## [Input]
· · ·
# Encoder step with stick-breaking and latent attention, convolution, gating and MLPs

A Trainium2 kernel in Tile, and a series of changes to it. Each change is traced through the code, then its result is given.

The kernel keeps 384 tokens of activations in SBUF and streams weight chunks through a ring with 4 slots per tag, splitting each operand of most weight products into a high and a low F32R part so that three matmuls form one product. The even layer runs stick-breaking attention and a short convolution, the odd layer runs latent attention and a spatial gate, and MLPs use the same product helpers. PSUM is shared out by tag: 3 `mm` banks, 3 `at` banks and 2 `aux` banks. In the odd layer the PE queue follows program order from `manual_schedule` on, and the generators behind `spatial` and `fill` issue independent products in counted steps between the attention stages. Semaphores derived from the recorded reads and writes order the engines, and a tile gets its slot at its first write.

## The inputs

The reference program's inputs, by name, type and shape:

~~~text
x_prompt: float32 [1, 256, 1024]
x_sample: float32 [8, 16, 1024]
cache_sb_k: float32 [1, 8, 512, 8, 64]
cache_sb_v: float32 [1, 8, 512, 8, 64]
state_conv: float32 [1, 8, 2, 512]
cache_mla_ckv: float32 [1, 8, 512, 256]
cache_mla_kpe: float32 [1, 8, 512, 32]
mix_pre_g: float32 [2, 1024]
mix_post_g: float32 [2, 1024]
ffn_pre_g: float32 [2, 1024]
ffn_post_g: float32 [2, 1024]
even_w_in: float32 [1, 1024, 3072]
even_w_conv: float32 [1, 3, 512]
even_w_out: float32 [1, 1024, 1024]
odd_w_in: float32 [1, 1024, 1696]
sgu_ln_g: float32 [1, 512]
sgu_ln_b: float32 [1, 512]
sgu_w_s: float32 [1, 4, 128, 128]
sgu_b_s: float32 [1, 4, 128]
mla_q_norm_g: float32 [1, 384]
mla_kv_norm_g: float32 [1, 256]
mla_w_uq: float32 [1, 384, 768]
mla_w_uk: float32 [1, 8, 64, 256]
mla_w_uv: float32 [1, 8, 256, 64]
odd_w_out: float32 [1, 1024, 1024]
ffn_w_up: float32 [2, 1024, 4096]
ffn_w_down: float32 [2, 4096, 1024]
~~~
· · ·
Working through the data above, find every line holding "inputs" and copy it.

## The inputs
The reference program's inputs, by name, type and shape:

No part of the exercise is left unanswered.